-- Task details --
When a line of the entries contains "says", please list that line.

-- Data in this exercise --

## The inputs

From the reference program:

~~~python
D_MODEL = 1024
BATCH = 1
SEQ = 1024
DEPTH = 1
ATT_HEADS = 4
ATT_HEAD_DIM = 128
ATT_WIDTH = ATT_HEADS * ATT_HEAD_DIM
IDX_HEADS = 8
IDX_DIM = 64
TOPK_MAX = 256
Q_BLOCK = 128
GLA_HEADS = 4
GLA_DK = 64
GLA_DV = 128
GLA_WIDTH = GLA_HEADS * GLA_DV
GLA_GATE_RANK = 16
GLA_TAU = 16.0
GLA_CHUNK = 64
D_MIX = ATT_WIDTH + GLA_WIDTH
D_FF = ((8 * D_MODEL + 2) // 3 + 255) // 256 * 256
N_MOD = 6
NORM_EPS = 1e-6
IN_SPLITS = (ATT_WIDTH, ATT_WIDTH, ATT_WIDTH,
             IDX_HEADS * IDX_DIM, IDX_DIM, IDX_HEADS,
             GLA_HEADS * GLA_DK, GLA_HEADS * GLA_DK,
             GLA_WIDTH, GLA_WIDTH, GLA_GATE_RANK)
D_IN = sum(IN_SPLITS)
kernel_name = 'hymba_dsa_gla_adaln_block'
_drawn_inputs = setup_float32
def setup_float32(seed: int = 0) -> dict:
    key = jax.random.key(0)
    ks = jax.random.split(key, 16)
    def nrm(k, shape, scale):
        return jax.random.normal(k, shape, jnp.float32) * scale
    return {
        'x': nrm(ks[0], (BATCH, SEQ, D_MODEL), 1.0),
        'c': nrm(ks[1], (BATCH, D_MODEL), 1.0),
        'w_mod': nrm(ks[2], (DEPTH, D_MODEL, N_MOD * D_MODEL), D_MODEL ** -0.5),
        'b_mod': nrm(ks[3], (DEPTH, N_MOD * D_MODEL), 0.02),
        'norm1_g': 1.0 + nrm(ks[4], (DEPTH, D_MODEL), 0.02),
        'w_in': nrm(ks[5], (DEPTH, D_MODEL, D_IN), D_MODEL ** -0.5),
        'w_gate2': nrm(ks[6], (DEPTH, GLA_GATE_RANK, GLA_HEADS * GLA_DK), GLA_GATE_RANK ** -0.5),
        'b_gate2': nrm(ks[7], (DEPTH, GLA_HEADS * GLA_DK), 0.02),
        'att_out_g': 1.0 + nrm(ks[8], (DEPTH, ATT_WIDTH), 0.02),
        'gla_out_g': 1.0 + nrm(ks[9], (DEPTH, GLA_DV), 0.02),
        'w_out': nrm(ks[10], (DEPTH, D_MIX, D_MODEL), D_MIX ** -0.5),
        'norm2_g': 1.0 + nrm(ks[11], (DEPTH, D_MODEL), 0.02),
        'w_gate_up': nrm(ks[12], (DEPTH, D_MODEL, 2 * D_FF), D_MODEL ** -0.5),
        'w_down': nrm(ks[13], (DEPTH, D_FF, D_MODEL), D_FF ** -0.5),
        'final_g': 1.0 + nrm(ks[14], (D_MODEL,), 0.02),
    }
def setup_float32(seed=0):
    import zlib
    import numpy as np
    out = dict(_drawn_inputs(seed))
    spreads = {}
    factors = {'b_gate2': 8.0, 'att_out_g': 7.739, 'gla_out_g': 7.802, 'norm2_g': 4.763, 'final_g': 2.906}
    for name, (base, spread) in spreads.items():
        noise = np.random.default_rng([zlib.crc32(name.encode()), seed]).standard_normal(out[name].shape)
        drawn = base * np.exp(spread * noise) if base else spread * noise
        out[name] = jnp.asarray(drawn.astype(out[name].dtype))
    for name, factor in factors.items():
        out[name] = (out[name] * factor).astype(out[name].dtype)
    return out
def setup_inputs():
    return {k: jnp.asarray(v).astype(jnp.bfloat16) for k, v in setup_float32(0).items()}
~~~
* * *
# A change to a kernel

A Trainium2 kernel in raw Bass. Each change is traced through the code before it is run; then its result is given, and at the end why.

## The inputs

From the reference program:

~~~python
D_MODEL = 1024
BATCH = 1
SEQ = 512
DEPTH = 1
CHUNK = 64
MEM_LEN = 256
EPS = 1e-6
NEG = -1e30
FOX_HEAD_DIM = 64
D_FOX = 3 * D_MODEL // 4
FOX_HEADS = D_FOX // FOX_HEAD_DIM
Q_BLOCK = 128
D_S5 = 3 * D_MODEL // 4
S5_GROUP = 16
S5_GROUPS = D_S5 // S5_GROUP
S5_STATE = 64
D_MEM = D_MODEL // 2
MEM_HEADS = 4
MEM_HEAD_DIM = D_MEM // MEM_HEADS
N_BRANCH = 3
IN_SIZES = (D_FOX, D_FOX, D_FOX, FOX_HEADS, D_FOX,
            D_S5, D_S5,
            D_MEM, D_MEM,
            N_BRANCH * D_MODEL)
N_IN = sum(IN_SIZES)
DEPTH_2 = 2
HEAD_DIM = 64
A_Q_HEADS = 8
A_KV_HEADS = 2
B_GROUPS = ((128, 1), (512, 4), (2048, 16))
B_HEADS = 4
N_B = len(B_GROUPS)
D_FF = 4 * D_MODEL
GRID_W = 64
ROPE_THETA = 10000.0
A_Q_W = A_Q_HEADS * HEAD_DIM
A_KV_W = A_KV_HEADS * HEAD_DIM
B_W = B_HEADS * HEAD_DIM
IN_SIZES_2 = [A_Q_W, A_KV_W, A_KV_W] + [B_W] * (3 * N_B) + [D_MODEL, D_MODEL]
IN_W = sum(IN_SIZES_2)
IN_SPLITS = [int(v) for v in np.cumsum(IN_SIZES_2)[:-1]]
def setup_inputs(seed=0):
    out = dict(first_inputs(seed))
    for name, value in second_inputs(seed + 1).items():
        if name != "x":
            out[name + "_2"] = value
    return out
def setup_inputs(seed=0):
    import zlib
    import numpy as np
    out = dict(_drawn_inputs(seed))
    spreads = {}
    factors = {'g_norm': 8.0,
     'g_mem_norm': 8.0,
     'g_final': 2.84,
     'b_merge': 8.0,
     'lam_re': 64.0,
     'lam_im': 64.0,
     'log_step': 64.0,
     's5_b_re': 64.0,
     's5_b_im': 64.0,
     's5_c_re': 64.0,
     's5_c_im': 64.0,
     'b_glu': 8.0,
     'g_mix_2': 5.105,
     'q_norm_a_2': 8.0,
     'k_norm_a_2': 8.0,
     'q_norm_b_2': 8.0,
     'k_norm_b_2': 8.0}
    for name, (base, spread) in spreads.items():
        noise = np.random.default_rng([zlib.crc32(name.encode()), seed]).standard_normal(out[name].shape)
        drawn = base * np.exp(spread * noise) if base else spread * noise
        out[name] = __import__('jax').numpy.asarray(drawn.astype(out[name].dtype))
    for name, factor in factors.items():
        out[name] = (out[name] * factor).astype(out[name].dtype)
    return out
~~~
--
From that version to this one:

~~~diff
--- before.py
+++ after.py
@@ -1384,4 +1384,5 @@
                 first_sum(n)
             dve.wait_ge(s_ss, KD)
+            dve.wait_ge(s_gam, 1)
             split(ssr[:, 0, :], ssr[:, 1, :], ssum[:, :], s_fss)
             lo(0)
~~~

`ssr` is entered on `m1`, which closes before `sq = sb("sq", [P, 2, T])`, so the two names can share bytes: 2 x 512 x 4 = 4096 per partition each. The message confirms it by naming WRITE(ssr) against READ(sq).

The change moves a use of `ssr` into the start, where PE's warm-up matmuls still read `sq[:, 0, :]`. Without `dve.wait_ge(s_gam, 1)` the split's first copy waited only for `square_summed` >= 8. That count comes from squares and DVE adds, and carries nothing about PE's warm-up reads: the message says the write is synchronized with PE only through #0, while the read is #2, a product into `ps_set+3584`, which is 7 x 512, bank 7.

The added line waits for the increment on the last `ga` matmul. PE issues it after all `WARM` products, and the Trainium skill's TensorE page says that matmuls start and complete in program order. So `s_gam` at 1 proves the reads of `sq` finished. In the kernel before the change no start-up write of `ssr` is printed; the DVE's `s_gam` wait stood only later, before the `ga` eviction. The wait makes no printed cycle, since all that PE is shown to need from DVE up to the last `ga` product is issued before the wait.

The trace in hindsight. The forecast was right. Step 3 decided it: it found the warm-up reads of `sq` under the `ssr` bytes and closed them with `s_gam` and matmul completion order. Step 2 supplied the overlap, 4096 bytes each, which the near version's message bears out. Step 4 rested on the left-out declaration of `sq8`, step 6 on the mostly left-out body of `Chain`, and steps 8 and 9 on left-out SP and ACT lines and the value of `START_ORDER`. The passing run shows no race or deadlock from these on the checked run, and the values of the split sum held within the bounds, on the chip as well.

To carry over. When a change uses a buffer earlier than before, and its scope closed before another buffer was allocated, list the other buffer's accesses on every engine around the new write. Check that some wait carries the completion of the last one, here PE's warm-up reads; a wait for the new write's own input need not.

-- Result for this exercise --
The change moves a use of `ssr` into the start, where PE's warm-up matmuls still read `sq[:, 0, :]`. Without `dve.wait_ge(s_gam, 1)` the split's first copy waited only for `square_summed` >= 8. That count comes from squares and DVE adds, and carries nothing about PE's warm-up reads: the message says the write is synchronized with PE only through #0, while the read is #2, a product into `ps_set+3584`, which is 7 x 512, bank 7.
The added line waits for the increment on the last `ga` matmul. PE issues it after all `WARM` products, and the Trainium skill's TensorE page says that matmuls start and complete in program order. So `s_gam` at 1 proves the reads of `sq` finished. In the kernel before the change no start-up write of `ssr` is printed; the DVE's `s_gam` wait stood only later, before the `ga` eviction. The wait makes no printed cycle, since all that PE is shown to need from DVE up to the last `ga` product is issued before the wait.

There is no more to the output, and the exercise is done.